WHAT THE TASK REQUIRES: How many of the lines below have "never" in them? Say the number and nothing more.

---- DATA SUPPLIED

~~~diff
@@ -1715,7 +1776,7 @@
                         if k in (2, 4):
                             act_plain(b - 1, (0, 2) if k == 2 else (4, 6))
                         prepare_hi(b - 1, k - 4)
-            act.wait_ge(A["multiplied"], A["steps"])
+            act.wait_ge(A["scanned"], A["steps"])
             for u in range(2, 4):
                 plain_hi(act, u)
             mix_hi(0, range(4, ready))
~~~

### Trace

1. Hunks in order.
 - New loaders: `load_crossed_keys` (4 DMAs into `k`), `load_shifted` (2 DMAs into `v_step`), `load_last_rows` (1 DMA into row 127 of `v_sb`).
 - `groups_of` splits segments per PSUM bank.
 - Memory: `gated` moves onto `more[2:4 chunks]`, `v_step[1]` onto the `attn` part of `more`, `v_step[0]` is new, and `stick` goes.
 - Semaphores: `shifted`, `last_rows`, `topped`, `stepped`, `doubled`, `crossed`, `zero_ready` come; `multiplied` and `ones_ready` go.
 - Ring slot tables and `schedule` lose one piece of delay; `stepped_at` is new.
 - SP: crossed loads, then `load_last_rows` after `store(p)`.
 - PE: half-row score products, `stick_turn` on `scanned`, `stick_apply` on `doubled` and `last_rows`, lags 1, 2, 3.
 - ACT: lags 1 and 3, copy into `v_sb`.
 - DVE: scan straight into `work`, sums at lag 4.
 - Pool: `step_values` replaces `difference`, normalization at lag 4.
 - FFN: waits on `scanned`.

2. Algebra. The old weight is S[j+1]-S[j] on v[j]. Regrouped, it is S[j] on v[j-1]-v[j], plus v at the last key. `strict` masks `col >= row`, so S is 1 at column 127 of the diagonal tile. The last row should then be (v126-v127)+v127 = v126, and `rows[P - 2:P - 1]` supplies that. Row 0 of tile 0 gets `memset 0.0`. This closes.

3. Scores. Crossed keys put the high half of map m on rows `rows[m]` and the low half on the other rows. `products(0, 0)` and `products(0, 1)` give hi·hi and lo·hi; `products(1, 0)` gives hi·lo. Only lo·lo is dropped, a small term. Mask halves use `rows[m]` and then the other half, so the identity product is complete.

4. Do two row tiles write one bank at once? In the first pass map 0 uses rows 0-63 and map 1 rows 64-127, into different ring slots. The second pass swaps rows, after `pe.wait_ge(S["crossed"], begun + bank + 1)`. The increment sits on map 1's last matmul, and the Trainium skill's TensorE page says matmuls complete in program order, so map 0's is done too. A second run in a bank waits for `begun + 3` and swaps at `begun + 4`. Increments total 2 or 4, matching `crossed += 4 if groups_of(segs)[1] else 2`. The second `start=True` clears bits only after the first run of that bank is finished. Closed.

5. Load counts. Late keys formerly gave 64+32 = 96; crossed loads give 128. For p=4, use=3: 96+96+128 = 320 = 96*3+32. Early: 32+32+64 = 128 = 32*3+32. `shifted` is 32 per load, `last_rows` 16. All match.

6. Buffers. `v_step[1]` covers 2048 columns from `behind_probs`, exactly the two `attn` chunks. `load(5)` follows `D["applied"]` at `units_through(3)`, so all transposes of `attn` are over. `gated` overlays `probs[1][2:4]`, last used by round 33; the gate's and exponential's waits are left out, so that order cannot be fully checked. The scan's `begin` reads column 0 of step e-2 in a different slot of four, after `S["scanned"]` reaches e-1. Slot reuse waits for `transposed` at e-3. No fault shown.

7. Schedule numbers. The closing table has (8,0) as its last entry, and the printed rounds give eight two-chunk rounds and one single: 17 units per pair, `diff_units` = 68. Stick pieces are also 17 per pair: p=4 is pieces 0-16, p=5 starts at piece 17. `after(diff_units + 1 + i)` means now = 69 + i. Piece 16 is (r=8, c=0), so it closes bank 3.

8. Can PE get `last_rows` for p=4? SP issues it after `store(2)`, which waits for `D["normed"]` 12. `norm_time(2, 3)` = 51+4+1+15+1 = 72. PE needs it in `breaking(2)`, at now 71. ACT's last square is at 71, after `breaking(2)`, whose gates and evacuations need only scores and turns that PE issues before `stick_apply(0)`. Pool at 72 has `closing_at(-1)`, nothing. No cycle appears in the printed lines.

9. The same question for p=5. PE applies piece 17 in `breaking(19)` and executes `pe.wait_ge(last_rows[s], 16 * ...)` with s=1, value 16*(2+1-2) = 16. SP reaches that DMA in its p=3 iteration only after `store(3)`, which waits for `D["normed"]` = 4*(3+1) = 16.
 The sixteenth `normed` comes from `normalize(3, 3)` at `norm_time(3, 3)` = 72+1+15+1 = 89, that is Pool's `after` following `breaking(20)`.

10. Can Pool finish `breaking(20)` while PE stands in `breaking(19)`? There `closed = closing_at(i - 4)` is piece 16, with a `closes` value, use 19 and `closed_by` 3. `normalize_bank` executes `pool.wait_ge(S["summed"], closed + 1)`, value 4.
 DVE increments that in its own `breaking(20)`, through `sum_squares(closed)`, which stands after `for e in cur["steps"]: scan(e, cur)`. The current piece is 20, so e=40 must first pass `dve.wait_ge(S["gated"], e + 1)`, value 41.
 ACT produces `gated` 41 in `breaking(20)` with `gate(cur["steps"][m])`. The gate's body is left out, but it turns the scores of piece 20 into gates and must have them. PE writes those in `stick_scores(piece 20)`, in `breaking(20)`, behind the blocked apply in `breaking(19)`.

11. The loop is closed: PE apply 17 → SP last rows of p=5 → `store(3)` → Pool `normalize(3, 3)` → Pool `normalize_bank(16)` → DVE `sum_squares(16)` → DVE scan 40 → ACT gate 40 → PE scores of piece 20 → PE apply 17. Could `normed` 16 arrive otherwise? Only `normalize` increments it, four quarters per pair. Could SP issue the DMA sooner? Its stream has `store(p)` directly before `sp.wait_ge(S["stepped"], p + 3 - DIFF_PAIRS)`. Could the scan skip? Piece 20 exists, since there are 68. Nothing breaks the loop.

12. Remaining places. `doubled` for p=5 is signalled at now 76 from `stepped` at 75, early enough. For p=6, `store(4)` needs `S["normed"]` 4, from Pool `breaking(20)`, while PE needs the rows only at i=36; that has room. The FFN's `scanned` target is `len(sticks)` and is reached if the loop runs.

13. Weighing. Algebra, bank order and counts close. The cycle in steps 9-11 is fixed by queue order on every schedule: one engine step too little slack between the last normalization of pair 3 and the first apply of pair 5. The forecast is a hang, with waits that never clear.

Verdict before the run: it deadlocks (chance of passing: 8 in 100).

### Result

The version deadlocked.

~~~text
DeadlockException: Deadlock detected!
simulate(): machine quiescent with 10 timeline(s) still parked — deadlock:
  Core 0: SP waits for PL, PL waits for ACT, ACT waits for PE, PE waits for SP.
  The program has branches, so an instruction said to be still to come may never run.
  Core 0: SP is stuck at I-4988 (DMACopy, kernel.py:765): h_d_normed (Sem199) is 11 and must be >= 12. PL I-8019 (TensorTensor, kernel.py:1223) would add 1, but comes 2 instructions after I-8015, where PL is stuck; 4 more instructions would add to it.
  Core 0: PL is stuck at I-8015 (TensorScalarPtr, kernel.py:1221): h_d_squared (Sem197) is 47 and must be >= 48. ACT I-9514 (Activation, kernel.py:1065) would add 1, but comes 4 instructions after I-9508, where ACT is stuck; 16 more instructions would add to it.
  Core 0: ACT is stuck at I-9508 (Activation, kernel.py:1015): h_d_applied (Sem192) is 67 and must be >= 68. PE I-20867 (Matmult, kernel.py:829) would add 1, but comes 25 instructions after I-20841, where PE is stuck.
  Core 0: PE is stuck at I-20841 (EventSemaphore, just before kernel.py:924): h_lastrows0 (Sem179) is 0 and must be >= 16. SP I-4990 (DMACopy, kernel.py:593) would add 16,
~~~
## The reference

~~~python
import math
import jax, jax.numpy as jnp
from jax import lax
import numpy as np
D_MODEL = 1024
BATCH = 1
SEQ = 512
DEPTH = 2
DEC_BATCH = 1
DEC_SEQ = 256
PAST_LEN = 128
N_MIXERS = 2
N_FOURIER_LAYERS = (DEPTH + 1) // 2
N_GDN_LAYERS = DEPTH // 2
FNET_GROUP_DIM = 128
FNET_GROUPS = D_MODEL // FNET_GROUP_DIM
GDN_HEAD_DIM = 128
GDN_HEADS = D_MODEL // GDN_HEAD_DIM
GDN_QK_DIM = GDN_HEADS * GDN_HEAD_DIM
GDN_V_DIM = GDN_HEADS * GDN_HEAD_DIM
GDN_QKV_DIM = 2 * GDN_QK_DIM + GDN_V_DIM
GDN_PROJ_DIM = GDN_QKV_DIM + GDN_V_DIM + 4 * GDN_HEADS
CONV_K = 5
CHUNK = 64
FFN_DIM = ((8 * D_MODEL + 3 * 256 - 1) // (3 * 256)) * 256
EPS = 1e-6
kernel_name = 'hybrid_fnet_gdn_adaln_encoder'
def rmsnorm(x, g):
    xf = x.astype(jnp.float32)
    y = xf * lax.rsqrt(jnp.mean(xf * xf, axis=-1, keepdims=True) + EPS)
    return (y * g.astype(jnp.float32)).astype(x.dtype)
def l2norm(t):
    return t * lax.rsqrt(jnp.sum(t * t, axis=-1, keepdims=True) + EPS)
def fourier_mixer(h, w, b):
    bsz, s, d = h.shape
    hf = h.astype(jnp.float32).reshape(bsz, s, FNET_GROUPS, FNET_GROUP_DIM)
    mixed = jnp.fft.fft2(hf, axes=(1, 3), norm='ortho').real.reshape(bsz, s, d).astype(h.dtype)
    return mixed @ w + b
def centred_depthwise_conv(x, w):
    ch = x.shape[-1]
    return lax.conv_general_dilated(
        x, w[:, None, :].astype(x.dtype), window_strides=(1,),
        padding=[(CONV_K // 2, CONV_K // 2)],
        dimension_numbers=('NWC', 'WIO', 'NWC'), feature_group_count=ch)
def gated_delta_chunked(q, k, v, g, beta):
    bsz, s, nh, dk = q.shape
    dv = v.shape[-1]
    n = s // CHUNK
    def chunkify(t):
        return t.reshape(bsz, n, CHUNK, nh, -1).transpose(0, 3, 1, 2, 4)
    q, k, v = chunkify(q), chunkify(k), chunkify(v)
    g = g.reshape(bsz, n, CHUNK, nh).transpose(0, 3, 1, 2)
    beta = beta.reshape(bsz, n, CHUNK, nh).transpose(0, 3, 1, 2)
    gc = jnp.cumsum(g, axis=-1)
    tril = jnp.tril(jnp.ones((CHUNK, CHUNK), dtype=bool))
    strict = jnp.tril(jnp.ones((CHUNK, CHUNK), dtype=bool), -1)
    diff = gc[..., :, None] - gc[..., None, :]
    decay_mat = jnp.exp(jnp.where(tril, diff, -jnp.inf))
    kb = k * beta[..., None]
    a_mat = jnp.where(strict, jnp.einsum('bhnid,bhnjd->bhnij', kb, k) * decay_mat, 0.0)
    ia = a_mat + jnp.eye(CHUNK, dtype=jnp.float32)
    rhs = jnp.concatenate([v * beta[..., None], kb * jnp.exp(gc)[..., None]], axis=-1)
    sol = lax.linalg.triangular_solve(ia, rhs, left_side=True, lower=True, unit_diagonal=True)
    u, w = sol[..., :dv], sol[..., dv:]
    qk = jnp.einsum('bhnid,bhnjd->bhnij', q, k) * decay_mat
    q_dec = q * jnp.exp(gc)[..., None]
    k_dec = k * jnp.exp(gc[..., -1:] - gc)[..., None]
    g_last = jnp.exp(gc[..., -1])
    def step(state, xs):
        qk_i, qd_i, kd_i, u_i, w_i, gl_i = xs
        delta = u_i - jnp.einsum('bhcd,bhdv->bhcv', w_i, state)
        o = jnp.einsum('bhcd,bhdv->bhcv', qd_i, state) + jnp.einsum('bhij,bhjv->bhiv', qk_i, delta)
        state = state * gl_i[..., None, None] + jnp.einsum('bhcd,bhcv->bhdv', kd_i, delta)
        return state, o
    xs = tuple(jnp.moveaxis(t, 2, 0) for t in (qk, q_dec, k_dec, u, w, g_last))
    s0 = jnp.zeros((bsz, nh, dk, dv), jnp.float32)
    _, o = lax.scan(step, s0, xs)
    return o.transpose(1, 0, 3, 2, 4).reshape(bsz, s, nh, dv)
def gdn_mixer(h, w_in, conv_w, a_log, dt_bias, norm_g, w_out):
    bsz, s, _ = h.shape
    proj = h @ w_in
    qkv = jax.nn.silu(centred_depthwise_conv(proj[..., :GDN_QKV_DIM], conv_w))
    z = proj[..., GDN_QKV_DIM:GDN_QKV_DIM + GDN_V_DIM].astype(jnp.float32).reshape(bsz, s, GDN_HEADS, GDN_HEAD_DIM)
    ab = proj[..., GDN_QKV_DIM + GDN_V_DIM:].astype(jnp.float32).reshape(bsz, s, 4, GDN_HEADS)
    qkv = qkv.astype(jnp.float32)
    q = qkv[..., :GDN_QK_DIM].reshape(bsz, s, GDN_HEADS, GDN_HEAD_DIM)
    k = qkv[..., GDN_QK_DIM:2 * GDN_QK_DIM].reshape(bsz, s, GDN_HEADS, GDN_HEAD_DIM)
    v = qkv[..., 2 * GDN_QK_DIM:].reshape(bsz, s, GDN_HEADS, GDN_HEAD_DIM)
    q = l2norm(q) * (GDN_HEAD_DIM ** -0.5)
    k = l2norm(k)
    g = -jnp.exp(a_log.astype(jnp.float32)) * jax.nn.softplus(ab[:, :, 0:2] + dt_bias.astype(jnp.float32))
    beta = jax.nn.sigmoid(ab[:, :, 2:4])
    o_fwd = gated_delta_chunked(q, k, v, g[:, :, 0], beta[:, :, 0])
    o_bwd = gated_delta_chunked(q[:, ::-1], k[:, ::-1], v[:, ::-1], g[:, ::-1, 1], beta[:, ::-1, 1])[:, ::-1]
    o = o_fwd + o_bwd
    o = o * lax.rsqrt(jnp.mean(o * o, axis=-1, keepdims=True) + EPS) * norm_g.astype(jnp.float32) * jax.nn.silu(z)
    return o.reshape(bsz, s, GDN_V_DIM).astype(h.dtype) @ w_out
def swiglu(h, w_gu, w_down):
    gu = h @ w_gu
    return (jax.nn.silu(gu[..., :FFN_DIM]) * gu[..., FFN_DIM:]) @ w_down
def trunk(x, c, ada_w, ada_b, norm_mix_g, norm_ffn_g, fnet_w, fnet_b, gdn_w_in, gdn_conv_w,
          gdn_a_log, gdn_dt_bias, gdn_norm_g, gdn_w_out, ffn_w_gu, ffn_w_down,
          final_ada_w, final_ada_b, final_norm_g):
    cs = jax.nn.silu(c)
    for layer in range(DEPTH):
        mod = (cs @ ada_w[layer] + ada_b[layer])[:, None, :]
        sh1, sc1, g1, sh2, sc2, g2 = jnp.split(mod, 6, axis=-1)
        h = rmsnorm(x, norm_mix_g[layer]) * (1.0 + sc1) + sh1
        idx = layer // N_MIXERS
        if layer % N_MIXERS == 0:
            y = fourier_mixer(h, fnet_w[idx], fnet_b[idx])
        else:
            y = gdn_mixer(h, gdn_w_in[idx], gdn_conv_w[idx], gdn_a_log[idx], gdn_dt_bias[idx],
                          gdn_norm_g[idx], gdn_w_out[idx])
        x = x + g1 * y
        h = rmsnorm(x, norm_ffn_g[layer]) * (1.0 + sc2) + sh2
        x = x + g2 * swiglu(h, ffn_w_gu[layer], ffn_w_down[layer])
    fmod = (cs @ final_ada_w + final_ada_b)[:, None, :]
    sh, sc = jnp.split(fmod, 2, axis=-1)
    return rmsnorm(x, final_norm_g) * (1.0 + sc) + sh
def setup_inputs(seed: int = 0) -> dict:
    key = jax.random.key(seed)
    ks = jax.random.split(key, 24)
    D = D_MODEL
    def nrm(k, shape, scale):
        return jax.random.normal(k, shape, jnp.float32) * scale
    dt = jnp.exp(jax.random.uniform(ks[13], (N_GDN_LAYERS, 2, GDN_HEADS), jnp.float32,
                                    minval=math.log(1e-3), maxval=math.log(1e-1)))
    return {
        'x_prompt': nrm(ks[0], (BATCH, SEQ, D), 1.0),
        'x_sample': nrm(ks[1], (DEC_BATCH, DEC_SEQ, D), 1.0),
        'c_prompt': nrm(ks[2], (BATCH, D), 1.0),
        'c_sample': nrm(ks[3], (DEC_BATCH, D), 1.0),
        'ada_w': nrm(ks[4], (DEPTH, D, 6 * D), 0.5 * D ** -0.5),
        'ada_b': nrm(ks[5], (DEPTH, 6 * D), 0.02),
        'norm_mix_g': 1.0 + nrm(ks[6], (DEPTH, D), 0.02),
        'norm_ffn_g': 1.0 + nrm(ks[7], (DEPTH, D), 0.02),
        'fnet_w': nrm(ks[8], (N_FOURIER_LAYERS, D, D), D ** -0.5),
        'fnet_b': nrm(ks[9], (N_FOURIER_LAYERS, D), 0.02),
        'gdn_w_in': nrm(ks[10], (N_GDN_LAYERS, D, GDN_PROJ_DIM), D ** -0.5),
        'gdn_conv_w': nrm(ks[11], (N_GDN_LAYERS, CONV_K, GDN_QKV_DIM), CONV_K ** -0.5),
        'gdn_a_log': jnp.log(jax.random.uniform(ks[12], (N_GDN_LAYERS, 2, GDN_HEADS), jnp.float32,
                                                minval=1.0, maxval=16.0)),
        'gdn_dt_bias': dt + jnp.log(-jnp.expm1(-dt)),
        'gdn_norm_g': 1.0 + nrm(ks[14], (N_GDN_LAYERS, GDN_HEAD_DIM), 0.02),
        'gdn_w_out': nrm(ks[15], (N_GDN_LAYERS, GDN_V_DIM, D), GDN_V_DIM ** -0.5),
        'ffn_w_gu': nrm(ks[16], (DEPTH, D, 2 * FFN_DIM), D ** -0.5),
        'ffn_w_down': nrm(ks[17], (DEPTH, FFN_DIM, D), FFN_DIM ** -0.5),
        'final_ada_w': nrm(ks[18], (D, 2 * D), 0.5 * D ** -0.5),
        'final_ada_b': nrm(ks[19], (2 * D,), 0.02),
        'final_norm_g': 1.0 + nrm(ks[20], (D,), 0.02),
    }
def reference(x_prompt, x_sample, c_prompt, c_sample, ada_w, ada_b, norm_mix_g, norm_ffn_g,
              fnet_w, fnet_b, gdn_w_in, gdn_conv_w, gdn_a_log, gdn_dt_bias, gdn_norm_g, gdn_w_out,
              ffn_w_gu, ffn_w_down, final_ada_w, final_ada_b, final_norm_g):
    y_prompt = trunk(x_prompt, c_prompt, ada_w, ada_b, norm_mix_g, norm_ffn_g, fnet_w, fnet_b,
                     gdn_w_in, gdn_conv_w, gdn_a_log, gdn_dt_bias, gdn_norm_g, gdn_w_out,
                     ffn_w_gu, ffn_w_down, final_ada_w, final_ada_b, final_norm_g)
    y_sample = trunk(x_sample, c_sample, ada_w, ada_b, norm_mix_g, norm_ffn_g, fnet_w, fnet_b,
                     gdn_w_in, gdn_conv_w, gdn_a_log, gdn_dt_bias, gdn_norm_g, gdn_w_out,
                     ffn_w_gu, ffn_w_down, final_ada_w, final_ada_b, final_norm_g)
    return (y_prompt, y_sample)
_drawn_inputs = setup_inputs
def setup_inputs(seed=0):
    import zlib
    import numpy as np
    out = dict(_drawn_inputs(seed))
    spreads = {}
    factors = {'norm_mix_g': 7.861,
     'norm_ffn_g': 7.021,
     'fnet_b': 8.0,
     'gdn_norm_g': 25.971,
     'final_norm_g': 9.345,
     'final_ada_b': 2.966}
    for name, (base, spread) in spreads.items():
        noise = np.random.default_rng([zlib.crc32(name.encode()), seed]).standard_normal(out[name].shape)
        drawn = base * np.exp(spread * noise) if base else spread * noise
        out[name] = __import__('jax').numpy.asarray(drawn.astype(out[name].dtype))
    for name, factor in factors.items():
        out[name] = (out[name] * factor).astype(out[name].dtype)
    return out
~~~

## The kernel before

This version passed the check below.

--------

RESPONSE TO THIS TASK: 2